### WHAT IS BEING ASKED
In the records below, find each line holding the word "silu" and copy it.

### PROVIDED RECORDS
———

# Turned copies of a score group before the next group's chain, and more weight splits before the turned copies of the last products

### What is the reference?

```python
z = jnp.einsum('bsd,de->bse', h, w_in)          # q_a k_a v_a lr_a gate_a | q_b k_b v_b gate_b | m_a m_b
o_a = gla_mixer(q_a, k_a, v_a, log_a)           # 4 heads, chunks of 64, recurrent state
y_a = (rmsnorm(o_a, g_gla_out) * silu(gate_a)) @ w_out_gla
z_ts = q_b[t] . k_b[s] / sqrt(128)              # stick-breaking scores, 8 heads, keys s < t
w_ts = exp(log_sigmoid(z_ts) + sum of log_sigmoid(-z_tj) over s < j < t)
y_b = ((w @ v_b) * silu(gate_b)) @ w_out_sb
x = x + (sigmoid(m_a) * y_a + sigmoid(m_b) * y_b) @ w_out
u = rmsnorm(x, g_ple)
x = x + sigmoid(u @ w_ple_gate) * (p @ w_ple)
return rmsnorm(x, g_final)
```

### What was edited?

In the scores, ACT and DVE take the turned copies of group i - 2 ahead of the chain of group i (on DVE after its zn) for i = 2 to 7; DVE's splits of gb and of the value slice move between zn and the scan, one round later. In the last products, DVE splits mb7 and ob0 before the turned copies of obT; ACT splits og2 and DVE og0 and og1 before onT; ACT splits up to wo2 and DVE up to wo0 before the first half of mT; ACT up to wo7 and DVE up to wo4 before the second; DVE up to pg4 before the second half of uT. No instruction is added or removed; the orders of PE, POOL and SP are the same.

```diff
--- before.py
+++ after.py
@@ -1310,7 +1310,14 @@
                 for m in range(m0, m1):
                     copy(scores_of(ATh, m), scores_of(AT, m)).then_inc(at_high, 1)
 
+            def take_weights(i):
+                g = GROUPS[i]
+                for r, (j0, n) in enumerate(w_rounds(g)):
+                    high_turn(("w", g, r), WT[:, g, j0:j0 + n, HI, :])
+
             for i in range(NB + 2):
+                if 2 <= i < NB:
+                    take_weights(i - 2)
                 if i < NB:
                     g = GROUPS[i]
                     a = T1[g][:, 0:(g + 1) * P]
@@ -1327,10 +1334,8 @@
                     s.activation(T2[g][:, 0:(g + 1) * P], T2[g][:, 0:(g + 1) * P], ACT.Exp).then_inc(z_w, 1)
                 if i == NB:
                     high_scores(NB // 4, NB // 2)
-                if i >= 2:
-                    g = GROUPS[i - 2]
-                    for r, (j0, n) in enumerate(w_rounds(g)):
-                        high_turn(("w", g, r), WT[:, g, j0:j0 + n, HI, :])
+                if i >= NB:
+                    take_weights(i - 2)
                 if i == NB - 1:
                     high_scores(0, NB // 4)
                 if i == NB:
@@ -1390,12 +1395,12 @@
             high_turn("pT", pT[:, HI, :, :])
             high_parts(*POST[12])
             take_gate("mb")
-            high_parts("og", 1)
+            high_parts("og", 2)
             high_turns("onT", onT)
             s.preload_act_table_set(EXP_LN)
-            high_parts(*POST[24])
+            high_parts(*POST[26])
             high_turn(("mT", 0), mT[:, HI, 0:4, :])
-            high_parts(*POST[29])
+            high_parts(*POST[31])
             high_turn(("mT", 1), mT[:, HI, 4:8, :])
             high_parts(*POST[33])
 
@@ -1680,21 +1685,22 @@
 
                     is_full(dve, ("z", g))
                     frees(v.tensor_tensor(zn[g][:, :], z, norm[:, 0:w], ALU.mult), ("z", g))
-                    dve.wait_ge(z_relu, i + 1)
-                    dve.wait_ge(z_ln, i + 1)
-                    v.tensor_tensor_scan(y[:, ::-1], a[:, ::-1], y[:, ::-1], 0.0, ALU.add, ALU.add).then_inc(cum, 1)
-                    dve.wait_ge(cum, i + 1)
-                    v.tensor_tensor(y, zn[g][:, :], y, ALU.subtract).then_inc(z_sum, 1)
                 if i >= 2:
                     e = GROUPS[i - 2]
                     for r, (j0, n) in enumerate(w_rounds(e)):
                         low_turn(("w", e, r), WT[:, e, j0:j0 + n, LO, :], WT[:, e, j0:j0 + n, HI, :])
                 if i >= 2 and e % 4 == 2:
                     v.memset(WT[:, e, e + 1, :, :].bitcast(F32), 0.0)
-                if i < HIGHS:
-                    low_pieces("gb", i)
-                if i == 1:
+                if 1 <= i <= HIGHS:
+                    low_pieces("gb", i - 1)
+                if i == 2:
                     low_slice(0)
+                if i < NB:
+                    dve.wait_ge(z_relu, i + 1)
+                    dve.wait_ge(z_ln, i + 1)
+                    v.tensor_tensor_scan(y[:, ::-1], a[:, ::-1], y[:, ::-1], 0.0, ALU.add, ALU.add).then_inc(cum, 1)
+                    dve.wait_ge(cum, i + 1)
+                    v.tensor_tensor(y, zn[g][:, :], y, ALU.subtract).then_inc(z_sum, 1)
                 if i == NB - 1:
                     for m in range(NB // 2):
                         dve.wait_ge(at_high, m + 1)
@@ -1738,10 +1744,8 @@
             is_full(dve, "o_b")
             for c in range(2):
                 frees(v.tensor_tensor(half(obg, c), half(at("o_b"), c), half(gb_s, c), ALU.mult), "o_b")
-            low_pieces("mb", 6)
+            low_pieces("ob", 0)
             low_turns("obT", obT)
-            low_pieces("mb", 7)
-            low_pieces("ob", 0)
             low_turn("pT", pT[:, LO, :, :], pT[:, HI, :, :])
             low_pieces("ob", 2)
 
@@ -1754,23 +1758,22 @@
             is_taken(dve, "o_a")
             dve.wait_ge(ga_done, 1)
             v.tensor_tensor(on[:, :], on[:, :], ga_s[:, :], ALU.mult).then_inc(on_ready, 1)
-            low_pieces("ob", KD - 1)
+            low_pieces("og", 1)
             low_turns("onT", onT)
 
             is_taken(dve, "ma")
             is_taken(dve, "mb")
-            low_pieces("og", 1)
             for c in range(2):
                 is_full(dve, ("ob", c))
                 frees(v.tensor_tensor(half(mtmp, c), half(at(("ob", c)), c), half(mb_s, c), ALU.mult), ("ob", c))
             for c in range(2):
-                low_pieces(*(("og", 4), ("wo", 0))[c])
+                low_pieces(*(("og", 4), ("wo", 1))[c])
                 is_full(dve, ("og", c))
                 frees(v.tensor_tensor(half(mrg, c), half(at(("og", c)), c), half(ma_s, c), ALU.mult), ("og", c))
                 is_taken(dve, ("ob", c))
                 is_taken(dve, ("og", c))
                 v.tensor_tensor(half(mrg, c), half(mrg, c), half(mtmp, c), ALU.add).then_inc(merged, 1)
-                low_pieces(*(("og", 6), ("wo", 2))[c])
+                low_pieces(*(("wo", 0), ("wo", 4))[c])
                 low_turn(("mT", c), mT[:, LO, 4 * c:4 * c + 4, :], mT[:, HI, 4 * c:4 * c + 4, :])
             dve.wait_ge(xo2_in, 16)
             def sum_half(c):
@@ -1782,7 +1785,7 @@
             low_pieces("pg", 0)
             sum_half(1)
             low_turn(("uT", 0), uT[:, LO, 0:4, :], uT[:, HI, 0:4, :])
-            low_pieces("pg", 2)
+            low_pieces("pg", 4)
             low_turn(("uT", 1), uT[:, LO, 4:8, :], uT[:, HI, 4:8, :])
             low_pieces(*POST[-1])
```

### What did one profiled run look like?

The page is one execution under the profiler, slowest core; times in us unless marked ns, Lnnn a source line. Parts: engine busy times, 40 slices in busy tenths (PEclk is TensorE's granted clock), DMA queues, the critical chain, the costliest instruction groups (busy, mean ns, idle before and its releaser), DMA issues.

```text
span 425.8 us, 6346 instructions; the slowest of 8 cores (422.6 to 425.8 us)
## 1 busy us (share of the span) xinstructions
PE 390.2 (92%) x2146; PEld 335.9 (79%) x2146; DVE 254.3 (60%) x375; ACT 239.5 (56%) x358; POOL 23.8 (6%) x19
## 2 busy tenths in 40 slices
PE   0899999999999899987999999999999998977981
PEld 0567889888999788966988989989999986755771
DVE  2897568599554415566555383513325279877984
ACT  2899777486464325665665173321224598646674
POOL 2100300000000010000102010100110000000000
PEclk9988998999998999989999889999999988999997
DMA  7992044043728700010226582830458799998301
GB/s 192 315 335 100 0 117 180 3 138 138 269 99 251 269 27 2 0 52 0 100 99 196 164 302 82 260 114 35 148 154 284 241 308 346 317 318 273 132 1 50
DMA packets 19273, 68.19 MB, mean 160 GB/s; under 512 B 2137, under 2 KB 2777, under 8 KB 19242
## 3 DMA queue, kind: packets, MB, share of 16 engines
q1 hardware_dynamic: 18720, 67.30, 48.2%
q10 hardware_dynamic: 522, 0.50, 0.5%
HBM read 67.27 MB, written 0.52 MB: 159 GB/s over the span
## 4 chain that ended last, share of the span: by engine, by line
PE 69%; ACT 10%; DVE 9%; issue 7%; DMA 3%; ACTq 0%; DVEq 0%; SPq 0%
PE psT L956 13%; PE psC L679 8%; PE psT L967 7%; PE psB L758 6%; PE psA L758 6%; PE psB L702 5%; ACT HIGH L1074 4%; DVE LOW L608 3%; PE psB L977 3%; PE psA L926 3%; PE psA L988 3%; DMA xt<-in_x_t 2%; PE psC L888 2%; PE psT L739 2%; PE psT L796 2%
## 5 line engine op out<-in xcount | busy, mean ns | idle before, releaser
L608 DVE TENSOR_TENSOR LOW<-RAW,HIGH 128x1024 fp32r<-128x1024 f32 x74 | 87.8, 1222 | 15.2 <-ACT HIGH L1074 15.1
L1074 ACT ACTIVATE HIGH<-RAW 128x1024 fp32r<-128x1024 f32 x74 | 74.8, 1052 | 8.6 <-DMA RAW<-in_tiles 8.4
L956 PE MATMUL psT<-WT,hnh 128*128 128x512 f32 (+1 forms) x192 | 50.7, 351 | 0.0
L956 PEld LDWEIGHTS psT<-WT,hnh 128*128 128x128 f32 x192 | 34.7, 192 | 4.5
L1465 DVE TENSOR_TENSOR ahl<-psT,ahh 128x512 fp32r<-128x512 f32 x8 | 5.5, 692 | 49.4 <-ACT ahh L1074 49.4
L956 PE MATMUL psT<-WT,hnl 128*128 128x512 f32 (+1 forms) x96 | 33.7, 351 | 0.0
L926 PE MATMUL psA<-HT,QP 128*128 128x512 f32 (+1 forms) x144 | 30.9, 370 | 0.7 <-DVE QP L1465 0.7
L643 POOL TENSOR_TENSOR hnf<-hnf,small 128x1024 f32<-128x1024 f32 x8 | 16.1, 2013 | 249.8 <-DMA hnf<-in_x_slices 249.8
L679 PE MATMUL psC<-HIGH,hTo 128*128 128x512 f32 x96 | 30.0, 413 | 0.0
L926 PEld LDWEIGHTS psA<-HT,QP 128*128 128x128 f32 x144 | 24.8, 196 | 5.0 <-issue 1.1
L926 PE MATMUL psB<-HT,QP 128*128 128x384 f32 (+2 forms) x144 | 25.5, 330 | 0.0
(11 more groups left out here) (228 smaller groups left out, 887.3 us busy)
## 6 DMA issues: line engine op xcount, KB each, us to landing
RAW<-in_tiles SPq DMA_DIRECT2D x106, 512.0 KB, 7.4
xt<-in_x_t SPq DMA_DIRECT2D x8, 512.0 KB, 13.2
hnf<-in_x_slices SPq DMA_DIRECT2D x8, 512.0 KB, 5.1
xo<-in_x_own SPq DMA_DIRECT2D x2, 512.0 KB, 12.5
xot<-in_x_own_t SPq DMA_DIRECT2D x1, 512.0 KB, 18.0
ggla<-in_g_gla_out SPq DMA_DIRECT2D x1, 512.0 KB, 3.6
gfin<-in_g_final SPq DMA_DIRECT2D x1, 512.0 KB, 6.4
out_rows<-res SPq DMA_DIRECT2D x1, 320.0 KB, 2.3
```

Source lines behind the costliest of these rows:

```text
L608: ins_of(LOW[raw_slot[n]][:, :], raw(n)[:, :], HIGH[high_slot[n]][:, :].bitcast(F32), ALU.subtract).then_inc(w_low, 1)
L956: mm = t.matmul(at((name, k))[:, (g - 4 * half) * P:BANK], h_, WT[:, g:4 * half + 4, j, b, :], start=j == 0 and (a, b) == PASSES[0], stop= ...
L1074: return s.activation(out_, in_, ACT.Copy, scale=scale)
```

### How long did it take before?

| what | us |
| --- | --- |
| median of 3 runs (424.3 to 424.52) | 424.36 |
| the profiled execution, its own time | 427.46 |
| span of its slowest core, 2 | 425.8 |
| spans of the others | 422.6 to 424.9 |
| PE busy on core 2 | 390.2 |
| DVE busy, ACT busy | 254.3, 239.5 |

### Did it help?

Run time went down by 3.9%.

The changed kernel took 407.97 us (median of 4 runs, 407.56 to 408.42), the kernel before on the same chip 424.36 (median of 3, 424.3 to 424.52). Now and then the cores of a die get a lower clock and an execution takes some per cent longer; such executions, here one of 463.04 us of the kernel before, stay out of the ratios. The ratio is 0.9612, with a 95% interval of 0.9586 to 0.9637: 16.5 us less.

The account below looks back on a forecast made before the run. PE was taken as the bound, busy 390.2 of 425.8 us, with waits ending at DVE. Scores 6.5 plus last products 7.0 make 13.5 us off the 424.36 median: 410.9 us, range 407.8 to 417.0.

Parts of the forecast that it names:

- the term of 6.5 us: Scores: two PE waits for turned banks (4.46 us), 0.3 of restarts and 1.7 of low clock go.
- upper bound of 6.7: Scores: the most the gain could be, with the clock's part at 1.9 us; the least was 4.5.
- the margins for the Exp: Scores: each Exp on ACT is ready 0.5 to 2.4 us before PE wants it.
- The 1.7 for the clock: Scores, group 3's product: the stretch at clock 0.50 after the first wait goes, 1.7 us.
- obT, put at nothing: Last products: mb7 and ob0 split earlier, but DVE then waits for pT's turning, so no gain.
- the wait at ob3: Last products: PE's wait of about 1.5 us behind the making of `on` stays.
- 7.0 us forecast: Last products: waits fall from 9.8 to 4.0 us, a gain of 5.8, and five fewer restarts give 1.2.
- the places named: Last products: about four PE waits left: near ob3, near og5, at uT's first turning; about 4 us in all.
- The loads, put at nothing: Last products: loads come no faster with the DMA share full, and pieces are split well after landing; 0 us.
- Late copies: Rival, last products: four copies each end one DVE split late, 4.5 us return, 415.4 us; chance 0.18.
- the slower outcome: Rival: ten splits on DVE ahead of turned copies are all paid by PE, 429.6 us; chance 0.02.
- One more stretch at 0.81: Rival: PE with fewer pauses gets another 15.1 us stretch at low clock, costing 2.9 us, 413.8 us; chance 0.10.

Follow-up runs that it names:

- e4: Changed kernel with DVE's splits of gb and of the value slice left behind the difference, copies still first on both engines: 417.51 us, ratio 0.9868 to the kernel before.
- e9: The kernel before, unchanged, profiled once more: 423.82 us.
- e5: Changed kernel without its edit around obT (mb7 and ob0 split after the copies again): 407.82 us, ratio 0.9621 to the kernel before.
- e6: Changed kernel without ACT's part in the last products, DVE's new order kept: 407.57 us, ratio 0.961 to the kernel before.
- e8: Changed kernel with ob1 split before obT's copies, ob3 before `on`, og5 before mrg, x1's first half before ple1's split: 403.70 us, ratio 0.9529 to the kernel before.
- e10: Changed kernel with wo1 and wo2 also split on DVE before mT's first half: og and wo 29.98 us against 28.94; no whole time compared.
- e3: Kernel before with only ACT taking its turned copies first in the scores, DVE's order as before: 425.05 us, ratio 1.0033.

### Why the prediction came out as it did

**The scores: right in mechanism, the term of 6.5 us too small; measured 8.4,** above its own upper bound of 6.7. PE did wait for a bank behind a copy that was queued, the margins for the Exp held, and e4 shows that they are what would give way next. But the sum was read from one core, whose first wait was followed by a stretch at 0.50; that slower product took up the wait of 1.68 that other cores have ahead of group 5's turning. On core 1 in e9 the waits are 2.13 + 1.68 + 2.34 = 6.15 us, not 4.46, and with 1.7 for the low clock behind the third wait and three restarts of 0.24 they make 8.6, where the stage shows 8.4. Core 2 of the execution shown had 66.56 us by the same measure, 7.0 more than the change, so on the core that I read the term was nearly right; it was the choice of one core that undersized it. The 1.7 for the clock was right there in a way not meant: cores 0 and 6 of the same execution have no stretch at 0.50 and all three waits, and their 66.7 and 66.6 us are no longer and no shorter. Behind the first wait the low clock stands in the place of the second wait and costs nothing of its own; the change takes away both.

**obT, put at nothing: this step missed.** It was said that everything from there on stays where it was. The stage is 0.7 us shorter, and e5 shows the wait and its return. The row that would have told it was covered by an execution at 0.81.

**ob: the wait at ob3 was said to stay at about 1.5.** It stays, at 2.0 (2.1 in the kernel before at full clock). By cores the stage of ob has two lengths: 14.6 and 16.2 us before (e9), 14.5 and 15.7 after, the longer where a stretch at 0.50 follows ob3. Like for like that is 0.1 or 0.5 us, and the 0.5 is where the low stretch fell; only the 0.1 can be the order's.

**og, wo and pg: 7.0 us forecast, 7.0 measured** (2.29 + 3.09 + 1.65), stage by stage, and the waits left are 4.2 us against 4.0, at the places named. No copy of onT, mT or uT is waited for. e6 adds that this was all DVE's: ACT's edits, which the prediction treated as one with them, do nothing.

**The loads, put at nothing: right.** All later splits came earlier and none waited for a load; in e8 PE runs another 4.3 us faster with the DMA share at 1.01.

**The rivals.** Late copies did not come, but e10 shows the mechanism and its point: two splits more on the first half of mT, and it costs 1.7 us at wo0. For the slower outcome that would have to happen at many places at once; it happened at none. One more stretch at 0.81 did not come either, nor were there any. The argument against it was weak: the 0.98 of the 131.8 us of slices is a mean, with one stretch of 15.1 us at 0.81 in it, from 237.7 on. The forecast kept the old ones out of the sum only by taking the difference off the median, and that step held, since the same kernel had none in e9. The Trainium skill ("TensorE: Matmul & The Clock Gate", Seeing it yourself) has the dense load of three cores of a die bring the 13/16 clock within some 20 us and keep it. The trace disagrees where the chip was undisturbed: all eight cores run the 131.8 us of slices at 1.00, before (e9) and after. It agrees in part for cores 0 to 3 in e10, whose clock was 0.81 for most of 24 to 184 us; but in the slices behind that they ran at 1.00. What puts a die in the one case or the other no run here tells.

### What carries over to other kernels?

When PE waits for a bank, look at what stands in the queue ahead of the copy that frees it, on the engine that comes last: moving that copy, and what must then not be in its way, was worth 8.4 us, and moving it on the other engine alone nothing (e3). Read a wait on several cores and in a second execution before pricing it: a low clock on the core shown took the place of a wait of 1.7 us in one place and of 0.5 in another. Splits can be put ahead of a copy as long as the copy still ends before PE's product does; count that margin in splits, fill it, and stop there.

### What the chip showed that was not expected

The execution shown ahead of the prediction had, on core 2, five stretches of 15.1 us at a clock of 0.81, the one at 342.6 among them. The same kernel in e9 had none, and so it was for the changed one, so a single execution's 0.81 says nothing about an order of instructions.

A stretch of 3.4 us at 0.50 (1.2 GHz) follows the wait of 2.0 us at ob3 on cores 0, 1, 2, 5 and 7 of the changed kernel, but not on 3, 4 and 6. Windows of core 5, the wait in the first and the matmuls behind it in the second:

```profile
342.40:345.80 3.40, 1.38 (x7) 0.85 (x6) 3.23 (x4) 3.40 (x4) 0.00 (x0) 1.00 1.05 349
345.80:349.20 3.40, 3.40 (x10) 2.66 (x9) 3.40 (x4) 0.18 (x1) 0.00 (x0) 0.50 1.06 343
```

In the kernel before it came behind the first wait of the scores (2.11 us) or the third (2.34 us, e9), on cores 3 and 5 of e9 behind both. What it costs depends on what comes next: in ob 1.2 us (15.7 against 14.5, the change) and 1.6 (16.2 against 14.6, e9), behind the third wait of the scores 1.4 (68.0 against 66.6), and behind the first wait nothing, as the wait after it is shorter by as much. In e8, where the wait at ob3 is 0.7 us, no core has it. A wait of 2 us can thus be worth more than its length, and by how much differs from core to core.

———

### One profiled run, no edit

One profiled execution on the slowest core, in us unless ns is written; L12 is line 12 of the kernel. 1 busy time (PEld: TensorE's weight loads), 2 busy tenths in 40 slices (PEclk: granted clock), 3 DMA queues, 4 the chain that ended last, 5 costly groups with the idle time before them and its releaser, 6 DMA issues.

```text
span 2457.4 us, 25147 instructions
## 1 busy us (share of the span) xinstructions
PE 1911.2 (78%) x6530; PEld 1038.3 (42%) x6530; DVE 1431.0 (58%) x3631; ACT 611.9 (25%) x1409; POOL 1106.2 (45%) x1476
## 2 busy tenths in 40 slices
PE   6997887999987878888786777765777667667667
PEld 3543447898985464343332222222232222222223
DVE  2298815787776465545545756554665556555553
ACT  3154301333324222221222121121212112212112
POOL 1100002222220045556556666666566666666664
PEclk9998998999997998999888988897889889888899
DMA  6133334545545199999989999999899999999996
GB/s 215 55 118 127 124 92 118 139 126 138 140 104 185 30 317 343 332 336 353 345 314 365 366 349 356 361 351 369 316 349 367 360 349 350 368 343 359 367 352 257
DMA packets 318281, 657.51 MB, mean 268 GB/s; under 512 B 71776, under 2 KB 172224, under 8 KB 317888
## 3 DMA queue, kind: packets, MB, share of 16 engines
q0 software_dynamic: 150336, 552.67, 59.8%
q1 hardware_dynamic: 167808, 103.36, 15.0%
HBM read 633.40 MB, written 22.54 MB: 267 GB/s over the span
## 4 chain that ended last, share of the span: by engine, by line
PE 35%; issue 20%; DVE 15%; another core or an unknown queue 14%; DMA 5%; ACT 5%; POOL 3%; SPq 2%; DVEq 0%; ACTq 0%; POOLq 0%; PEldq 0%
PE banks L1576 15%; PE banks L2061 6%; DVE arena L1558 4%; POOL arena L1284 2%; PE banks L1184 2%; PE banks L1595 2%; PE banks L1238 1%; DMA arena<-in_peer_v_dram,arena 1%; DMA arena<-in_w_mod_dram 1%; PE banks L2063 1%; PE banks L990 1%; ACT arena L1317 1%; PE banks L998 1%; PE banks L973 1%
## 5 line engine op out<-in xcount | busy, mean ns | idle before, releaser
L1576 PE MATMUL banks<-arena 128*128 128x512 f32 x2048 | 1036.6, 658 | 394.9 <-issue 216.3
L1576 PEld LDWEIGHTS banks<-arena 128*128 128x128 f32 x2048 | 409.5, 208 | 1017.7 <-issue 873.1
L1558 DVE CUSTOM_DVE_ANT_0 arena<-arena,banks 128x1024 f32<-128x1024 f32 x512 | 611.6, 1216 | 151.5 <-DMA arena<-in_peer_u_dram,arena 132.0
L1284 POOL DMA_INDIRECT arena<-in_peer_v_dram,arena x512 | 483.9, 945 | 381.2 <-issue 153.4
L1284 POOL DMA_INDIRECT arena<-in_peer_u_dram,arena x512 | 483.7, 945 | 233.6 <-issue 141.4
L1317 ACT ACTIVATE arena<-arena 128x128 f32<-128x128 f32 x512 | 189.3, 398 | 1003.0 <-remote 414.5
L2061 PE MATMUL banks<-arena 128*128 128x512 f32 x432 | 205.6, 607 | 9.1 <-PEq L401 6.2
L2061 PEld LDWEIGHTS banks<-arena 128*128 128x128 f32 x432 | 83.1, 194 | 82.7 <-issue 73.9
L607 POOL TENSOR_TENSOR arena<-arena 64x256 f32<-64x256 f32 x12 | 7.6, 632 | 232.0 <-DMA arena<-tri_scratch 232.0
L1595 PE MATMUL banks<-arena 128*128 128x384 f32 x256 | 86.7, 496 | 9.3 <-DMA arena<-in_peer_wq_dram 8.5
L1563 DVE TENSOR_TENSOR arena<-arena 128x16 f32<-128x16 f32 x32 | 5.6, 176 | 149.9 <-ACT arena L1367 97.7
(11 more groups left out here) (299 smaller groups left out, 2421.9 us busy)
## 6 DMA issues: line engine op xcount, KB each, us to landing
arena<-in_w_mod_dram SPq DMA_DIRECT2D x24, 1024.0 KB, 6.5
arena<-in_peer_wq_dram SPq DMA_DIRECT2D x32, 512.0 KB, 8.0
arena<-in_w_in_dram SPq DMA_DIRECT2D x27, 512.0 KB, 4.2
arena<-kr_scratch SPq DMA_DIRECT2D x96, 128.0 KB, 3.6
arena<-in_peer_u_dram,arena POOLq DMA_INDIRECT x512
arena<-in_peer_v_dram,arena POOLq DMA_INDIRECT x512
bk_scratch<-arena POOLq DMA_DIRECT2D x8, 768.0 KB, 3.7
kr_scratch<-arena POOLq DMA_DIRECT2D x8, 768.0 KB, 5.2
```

———

### TASK RESPONSE
y_a = (rmsnorm(o_a, g_gla_out) * silu(gate_a)) @ w_out_gla
y_b = ((w @ v_b) * silu(gate_b)) @ w_out_sb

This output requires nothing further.